## SUPPLIED DATA
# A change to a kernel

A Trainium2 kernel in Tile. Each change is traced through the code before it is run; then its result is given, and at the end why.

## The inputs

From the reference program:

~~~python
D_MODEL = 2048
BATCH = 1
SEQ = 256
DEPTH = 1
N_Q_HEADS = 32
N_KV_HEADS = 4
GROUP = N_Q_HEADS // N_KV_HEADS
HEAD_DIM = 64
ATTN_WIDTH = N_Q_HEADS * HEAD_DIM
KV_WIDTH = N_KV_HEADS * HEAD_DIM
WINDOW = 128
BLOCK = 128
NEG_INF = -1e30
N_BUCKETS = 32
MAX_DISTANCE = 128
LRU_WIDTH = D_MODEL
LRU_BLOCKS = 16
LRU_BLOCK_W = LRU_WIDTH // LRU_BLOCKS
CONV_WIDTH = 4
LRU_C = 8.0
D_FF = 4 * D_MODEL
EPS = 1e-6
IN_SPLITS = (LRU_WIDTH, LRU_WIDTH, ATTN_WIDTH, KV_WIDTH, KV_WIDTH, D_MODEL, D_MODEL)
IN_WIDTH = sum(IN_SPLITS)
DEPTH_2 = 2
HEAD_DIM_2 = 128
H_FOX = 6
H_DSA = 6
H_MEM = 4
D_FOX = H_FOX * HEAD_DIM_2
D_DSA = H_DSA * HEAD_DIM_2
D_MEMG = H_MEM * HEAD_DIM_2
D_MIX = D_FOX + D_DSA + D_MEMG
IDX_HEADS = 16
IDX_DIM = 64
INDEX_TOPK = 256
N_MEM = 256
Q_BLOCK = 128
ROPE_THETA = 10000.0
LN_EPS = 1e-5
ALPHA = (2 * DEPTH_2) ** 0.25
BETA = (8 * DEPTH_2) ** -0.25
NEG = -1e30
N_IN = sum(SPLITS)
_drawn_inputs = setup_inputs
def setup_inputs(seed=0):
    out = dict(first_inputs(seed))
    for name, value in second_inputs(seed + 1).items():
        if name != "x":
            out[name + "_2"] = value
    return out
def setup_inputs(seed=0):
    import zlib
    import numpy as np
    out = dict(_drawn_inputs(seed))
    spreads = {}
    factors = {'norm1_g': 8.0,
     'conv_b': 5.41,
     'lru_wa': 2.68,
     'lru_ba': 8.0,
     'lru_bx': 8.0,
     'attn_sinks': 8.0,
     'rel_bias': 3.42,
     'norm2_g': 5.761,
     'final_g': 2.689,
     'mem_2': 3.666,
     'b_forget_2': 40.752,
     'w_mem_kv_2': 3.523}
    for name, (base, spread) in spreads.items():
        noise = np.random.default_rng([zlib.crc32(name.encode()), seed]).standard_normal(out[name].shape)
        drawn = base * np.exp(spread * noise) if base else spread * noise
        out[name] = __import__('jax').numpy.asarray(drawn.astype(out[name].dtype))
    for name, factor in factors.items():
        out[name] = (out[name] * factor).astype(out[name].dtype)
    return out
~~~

## YOUR GOAL
Show every line in the records above that contains the word "zlib".

## EXPECTED ANSWER
    import zlib
        noise = np.random.default_rng([zlib.crc32(name.encode()), seed]).standard_normal(out[name].shape)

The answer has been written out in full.